## YOUR GOAL
Between the line containing "## The change" and the line containing "pool.wait_ge(n_turned, 48)" lies a run of lines; give that run again exactly, with both of those lines, and nothing else from the entries below.

□ □ □

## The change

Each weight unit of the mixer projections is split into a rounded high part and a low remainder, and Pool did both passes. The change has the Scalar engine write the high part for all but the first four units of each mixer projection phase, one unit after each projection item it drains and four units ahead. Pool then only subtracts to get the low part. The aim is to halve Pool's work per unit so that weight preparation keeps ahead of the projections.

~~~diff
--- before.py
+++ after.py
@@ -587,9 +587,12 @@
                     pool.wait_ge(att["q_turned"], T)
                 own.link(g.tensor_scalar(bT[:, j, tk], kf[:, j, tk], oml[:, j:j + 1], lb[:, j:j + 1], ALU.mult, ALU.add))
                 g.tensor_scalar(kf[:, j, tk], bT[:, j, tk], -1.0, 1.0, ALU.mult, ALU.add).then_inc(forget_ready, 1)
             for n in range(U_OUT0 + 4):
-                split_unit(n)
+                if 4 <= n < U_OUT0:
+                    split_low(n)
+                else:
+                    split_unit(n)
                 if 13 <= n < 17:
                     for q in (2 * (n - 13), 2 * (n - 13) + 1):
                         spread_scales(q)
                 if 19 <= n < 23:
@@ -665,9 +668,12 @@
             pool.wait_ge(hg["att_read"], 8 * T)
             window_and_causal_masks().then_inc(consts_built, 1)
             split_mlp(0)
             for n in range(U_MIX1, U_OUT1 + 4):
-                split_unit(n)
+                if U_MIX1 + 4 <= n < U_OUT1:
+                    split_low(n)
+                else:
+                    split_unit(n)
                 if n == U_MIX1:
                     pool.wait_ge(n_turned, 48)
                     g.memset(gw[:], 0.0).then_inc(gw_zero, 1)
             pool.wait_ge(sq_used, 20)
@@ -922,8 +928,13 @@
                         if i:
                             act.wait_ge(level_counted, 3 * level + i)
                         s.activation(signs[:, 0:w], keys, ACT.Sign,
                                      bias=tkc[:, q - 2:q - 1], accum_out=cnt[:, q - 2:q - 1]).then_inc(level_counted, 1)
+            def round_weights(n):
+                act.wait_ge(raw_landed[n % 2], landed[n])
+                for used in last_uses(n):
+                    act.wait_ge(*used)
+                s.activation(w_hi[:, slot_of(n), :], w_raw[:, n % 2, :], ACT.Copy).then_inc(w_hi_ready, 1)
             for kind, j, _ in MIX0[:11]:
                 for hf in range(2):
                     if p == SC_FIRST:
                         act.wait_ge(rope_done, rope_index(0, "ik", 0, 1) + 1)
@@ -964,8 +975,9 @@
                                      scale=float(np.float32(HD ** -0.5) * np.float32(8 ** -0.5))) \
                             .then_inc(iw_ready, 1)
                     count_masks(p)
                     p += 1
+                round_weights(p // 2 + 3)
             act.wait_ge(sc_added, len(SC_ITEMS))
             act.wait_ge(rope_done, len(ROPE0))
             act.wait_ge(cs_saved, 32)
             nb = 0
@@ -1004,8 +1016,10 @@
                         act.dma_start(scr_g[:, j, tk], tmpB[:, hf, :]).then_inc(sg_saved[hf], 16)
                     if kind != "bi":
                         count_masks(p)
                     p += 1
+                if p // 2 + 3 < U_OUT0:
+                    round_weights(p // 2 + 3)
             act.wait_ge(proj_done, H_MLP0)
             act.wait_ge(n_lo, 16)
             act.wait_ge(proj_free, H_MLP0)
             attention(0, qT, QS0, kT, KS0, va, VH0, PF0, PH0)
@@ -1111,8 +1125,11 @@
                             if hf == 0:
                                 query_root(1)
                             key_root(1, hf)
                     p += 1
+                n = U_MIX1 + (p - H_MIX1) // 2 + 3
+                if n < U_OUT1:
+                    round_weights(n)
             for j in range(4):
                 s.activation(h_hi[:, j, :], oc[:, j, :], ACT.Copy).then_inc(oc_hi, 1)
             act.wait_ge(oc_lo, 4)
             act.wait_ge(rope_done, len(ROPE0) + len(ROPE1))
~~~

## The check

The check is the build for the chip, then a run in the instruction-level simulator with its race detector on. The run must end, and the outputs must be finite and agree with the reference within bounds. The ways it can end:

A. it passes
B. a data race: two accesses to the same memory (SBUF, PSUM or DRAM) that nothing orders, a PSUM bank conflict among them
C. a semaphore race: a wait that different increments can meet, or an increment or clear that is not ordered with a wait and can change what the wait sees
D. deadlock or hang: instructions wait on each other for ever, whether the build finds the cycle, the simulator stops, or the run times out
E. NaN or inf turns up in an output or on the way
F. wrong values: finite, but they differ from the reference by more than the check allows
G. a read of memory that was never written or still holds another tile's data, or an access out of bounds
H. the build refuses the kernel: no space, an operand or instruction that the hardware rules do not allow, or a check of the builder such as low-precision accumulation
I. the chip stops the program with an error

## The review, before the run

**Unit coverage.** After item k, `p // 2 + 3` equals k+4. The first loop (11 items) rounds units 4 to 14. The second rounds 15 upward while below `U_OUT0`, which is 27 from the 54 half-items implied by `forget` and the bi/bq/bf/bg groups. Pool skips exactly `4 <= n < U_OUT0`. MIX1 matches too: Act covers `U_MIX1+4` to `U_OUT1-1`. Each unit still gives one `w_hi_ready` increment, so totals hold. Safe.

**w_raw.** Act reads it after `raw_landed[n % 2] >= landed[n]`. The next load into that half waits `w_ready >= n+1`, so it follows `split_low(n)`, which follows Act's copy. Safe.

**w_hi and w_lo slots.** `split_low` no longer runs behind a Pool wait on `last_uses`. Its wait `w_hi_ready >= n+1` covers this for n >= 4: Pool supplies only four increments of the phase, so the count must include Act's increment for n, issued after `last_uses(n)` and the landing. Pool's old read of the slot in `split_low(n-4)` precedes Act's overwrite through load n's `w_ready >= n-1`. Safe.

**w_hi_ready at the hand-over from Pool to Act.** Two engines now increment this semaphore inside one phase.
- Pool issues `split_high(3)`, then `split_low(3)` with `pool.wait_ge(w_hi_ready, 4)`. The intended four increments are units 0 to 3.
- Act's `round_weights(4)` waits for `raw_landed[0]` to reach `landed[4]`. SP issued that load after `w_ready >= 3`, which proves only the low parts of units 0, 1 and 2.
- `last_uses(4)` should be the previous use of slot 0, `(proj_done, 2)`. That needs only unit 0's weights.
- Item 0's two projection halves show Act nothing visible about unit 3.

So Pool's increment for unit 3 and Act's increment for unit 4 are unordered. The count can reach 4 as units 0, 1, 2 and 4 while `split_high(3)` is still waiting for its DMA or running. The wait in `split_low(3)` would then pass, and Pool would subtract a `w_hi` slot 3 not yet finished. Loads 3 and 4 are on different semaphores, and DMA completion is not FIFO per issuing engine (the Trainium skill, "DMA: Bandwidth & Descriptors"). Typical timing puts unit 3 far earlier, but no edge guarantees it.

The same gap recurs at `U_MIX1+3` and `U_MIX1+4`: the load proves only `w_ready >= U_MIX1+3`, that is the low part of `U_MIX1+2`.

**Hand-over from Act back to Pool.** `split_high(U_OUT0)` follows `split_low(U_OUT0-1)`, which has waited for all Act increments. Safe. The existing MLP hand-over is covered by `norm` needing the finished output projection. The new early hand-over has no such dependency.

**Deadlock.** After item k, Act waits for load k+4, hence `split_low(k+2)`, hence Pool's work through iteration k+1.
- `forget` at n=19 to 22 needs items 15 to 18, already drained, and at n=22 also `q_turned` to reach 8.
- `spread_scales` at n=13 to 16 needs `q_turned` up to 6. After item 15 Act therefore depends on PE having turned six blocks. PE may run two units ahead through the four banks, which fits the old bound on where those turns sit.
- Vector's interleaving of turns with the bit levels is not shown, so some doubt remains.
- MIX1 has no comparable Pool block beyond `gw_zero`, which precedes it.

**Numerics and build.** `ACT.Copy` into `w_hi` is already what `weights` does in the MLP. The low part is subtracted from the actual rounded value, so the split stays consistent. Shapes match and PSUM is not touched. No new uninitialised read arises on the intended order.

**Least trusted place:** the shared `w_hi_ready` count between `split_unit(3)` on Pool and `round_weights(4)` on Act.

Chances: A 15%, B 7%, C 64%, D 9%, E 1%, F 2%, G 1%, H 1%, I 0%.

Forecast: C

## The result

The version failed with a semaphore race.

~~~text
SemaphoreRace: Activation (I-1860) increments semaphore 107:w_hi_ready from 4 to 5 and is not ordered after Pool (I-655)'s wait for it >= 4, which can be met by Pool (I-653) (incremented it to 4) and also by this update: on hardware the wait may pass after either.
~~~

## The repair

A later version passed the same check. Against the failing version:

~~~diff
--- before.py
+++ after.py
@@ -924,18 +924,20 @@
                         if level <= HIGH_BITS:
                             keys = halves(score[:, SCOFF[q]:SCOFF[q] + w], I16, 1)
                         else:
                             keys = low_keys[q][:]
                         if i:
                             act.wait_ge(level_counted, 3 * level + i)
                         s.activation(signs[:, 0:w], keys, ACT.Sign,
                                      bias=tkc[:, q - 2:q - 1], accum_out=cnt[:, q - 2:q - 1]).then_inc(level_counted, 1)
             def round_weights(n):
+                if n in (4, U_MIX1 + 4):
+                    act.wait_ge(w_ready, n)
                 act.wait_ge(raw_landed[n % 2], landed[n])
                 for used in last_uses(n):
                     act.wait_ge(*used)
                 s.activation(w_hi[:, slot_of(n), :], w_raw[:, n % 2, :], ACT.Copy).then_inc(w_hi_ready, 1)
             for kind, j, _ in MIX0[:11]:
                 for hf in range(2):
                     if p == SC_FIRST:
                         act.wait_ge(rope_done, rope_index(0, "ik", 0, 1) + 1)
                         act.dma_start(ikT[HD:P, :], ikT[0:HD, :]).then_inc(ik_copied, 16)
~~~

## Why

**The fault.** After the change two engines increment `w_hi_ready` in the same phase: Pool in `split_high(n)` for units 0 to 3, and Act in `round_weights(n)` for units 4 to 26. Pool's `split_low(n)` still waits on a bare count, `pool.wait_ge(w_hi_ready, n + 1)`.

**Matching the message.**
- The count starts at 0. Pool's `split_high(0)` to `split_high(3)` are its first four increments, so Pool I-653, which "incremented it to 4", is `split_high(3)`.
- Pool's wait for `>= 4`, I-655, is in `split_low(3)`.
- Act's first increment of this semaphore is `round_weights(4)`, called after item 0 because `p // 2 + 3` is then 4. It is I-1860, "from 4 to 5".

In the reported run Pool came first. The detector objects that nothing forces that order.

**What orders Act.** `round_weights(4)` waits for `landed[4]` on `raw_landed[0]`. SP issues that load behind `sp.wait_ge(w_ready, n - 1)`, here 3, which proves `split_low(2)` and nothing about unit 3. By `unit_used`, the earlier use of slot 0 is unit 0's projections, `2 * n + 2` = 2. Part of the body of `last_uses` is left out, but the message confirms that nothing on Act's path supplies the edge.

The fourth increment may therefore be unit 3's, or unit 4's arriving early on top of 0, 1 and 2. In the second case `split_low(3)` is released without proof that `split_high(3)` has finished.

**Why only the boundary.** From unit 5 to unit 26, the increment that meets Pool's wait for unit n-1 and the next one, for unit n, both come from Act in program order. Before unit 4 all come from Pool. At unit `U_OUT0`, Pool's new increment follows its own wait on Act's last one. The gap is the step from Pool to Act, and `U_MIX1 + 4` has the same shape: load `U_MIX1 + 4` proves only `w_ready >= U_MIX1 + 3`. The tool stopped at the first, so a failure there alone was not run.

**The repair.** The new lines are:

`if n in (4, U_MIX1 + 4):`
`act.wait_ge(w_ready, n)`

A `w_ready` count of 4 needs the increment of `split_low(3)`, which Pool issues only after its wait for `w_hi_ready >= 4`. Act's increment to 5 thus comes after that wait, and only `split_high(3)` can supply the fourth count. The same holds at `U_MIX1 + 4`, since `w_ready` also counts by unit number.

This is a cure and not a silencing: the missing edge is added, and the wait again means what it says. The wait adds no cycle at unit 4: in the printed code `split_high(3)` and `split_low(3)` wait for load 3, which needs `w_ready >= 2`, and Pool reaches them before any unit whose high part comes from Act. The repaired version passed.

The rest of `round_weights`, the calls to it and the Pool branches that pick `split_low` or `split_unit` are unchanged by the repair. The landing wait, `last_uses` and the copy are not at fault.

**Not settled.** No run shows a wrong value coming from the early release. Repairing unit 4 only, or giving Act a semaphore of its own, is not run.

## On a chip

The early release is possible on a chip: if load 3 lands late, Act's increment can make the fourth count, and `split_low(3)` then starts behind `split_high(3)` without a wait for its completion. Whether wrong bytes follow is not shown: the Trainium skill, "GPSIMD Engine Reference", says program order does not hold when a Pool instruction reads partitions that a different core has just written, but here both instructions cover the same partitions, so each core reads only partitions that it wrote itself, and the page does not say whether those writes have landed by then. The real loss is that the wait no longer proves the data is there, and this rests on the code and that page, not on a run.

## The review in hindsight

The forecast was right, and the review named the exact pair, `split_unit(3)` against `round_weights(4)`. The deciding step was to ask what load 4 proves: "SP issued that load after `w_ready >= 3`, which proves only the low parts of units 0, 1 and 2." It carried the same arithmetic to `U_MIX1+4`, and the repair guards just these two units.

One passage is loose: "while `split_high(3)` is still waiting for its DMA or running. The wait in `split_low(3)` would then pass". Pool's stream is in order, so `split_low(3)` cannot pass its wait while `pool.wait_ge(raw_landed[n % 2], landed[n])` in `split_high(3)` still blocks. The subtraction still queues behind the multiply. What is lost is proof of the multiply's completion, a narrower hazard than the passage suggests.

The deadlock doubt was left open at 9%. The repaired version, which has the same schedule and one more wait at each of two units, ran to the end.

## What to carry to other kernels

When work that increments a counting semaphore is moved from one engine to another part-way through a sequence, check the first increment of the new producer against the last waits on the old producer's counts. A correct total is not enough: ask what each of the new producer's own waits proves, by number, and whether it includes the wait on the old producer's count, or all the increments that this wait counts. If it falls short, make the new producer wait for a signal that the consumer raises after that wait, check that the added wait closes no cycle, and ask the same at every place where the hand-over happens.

□ □ □

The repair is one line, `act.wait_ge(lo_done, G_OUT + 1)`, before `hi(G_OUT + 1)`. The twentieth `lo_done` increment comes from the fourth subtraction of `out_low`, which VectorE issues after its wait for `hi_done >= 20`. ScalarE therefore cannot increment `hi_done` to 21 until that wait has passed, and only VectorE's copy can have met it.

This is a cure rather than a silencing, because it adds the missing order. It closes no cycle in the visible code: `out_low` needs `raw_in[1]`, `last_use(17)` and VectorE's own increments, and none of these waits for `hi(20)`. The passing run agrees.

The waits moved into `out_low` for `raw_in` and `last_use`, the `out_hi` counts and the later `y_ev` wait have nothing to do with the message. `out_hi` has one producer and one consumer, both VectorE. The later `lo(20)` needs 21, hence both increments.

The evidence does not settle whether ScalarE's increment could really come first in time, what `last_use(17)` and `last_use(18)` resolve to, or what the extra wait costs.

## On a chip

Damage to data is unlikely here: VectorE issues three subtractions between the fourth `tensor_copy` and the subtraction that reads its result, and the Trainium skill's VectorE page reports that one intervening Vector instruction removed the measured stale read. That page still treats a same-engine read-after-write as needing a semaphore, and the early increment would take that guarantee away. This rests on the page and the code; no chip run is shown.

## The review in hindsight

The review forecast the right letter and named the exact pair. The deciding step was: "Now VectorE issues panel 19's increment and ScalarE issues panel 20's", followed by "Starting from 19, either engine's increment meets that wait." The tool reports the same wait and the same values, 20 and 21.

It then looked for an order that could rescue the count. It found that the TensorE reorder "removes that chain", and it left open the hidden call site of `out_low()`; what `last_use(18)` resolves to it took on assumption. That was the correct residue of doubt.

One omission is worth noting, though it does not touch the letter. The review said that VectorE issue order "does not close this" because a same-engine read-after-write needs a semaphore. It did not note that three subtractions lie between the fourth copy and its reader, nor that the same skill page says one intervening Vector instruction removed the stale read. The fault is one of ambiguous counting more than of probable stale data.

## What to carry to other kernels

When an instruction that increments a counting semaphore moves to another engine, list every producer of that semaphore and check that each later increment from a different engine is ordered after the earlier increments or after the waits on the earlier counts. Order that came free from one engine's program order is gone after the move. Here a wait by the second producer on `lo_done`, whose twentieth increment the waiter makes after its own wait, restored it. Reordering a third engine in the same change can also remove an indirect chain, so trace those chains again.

□ □ □

## TASK RESPONSE
## The change

Each weight unit of the mixer projections is split into a rounded high part and a low remainder, and Pool did both passes. The change has the Scalar engine write the high part for all but the first four units of each mixer projection phase, one unit after each projection item it drains and four units ahead. Pool then only subtracts to get the low part. The aim is to halve Pool's work per unit so that weight preparation keeps ahead of the projections.

~~~diff
--- before.py
+++ after.py
@@ -587,9 +587,12 @@
                     pool.wait_ge(att["q_turned"], T)
                 own.link(g.tensor_scalar(bT[:, j, tk], kf[:, j, tk], oml[:, j:j + 1], lb[:, j:j + 1], ALU.mult, ALU.add))
                 g.tensor_scalar(kf[:, j, tk], bT[:, j, tk], -1.0, 1.0, ALU.mult, ALU.add).then_inc(forget_ready, 1)
             for n in range(U_OUT0 + 4):
-                split_unit(n)
+                if 4 <= n < U_OUT0:
+                    split_low(n)
+                else:
+                    split_unit(n)
                 if 13 <= n < 17:
                     for q in (2 * (n - 13), 2 * (n - 13) + 1):
                         spread_scales(q)
                 if 19 <= n < 23:
@@ -665,9 +668,12 @@
             pool.wait_ge(hg["att_read"], 8 * T)
             window_and_causal_masks().then_inc(consts_built, 1)
             split_mlp(0)
             for n in range(U_MIX1, U_OUT1 + 4):
-                split_unit(n)
+                if U_MIX1 + 4 <= n < U_OUT1:
+                    split_low(n)
+                else:
+                    split_unit(n)
                 if n == U_MIX1:
                     pool.wait_ge(n_turned, 48)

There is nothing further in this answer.